ASSIGNED TASK —
After locating the line that contains "D. deadlock or" in the data below, set down exactly that line and each one after it through the line that contains "F. wrong values: finite, but", and nothing more.

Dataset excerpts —
- - - - -

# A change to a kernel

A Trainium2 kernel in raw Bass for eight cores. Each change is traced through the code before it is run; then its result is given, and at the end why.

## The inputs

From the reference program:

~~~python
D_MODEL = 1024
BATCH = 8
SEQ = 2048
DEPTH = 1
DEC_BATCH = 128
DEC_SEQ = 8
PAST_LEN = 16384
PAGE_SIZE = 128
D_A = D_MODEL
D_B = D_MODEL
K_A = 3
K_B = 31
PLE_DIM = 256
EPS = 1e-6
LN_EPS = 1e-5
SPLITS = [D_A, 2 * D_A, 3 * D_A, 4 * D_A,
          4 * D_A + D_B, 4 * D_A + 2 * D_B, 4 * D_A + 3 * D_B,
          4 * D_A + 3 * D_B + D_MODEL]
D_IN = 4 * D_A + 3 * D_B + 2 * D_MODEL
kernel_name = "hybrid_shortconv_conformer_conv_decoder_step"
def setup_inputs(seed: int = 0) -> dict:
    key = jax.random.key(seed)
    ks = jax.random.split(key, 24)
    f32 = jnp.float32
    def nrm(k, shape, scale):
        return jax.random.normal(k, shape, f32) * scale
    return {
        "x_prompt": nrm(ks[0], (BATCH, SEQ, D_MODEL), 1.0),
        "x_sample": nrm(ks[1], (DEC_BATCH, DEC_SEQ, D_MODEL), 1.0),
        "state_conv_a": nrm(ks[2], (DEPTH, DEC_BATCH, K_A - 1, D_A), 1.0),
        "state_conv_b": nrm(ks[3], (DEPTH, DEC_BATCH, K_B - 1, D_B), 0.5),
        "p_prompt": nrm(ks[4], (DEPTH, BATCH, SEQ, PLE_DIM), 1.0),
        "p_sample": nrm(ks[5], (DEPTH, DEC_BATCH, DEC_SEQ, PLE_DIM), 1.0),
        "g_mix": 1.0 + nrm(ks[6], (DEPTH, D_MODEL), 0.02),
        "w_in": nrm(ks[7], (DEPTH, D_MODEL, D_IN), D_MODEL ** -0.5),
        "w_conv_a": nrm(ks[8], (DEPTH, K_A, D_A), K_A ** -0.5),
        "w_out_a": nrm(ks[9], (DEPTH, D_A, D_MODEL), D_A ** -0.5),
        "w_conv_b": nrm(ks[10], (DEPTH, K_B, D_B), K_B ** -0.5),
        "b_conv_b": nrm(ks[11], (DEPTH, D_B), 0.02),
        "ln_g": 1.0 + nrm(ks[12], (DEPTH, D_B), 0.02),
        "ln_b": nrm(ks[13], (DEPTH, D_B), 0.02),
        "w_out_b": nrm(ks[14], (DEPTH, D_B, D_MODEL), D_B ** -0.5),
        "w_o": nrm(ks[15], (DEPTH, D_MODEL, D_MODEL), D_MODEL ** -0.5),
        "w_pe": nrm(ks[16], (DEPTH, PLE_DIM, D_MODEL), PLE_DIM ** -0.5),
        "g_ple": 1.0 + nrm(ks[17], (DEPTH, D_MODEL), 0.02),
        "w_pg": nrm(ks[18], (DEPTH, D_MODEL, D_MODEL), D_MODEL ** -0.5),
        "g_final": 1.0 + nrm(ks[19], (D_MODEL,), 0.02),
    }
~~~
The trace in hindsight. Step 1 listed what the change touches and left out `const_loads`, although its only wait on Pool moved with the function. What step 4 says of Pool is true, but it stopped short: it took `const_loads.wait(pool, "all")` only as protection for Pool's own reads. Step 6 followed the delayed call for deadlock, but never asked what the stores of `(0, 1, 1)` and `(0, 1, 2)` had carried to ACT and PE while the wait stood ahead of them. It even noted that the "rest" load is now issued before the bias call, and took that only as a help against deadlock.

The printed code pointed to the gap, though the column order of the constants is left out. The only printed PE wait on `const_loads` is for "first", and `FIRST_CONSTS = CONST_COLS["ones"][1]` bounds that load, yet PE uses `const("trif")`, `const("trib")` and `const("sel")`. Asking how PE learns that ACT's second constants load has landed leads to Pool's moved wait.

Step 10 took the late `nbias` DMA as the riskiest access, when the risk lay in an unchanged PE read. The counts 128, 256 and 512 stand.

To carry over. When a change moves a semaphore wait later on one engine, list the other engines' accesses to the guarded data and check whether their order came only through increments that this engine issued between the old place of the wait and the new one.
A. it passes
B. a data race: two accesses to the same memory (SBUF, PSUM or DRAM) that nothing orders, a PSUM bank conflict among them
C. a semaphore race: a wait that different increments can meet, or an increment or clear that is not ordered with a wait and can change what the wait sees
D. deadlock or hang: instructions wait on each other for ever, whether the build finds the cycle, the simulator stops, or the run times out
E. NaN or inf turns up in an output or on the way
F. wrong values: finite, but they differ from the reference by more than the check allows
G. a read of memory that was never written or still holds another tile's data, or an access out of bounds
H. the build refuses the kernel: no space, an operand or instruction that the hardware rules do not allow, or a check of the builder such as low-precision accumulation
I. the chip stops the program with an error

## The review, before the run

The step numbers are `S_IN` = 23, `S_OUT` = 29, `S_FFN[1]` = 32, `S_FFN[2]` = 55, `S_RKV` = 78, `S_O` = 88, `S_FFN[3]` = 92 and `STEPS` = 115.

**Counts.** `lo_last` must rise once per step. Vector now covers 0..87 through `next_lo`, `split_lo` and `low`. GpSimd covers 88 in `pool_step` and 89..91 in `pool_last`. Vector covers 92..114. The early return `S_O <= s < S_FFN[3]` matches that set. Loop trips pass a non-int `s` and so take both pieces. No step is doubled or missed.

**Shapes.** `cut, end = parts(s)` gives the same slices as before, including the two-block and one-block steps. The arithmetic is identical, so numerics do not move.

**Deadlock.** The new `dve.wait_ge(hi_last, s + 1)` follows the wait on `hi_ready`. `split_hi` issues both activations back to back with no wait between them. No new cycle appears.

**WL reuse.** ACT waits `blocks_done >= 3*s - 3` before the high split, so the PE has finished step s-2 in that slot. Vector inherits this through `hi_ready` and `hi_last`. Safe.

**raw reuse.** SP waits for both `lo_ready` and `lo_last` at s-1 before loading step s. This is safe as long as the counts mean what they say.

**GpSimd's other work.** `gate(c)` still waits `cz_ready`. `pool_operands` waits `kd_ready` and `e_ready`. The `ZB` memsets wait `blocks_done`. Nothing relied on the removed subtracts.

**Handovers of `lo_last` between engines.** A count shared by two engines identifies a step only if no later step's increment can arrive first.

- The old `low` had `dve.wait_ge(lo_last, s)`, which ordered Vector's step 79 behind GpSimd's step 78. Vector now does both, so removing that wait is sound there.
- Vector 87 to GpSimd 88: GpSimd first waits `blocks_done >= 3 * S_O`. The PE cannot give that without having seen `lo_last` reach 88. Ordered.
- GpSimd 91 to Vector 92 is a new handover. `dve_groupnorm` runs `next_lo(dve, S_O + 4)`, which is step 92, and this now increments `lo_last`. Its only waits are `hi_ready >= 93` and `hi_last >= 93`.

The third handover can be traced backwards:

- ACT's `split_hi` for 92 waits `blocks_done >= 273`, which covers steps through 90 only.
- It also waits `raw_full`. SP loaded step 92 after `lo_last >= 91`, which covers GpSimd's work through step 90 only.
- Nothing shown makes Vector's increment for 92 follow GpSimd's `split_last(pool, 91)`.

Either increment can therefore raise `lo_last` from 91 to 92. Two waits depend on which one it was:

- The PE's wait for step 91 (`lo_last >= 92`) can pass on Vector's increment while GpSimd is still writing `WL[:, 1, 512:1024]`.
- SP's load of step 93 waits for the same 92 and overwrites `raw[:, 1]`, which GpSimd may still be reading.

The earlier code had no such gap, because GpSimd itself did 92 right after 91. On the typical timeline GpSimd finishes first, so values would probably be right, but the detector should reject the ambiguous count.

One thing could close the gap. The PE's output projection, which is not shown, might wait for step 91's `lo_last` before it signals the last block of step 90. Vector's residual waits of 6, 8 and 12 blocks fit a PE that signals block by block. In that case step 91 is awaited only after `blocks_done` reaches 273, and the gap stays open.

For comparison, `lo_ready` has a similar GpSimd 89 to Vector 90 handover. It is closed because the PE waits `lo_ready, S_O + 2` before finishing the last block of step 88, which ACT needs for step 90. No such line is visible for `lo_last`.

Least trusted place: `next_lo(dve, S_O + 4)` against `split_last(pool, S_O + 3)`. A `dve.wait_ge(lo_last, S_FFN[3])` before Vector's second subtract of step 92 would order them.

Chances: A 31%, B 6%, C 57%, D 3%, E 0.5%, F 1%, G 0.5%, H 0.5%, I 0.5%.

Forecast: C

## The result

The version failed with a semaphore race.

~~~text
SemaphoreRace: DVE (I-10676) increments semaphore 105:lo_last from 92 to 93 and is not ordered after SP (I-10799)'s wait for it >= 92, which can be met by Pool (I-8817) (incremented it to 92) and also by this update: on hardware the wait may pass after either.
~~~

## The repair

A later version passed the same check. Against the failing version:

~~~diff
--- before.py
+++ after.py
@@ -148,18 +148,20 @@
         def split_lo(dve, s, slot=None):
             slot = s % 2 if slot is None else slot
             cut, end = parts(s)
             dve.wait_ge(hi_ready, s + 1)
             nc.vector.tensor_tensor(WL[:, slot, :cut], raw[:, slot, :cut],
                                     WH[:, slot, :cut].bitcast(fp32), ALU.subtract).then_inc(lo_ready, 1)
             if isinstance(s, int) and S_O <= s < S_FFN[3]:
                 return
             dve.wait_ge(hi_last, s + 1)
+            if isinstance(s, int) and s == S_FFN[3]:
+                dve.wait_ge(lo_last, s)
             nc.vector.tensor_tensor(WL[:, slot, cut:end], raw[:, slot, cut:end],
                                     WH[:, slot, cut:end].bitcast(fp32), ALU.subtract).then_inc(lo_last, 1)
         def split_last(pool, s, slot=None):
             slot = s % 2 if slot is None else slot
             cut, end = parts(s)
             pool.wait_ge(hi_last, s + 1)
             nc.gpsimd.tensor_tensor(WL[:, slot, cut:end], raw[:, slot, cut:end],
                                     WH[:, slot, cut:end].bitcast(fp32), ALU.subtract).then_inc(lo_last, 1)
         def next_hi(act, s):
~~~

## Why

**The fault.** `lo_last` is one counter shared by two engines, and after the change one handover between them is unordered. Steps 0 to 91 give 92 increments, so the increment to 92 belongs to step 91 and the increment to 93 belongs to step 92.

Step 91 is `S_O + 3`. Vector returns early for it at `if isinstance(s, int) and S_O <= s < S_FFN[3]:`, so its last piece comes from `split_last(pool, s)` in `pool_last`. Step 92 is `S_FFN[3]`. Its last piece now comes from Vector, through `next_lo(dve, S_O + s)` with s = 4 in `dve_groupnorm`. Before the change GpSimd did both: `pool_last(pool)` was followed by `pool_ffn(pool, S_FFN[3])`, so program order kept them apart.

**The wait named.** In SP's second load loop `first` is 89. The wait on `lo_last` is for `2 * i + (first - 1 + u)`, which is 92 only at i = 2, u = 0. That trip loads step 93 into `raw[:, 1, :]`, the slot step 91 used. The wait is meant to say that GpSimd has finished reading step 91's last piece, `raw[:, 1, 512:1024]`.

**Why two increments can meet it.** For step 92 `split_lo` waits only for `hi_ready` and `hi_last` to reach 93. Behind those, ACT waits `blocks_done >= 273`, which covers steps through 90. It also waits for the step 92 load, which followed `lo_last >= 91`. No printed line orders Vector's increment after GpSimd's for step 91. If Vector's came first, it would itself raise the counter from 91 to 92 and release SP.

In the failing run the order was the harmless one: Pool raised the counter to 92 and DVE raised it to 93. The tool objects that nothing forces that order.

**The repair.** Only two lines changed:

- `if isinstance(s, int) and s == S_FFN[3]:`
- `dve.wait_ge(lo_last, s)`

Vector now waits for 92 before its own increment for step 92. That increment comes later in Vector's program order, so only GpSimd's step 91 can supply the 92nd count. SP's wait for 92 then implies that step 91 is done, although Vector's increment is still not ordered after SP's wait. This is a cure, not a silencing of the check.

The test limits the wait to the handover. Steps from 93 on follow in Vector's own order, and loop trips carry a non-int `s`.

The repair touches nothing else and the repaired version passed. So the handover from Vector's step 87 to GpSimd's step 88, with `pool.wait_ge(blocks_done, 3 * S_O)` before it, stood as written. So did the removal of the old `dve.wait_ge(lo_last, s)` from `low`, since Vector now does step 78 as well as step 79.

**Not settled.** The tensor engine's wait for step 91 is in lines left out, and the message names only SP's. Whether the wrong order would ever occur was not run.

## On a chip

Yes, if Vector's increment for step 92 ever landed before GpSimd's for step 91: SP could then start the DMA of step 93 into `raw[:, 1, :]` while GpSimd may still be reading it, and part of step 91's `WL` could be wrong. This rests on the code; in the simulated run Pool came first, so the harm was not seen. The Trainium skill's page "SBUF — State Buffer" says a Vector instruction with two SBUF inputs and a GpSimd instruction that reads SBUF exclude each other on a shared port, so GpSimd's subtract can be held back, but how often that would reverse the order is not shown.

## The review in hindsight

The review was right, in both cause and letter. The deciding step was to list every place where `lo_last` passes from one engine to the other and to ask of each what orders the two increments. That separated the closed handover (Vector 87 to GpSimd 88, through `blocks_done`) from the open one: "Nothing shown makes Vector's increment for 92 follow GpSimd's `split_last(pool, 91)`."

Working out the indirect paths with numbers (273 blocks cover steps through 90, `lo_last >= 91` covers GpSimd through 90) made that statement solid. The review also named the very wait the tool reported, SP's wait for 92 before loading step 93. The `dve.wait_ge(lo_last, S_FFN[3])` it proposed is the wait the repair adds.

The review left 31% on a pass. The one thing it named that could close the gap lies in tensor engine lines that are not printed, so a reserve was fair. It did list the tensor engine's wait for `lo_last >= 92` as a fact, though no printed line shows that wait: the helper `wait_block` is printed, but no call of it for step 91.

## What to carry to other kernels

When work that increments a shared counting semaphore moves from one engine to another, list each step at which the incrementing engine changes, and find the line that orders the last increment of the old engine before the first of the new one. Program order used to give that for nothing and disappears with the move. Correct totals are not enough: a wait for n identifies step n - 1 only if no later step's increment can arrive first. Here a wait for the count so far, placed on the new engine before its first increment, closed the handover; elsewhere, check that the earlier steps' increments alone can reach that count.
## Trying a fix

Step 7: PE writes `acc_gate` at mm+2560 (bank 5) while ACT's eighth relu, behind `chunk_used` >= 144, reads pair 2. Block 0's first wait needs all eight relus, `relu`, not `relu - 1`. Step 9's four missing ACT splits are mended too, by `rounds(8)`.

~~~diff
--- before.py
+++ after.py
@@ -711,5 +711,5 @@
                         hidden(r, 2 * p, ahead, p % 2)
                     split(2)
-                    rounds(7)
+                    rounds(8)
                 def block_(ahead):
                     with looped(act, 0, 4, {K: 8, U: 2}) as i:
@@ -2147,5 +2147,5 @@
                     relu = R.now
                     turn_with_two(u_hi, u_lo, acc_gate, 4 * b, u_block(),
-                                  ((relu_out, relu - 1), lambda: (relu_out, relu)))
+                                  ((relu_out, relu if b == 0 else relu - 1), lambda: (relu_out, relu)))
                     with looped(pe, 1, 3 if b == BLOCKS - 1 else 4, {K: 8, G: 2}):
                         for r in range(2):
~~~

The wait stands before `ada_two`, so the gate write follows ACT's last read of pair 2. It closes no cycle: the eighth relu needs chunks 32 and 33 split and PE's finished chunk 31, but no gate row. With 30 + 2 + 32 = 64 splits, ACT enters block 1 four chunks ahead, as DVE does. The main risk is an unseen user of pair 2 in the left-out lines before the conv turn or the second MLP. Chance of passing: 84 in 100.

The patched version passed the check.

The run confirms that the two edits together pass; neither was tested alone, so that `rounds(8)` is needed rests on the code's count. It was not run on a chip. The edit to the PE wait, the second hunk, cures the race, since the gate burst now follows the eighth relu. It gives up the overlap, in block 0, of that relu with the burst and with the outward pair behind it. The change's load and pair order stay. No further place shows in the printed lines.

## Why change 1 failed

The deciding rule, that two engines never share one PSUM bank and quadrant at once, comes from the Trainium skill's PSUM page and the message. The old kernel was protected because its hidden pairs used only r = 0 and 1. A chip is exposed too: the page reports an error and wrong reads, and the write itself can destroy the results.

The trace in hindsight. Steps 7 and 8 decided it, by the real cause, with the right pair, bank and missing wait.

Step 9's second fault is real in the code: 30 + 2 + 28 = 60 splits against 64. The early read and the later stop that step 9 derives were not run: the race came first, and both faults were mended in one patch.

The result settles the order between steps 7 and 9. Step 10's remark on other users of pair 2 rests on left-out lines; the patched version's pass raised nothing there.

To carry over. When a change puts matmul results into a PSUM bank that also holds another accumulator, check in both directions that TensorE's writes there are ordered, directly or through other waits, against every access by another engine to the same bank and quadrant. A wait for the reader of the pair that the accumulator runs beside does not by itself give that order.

- - - - -

RESULT OF THE EXERCISE —
D. deadlock or hang: instructions wait on each other for ever, whether the build finds the cycle, the simulator stops, or the run times out
E. NaN or inf turns up in an output or on the way
F. wrong values: finite, but they differ from the reference by more than the check allows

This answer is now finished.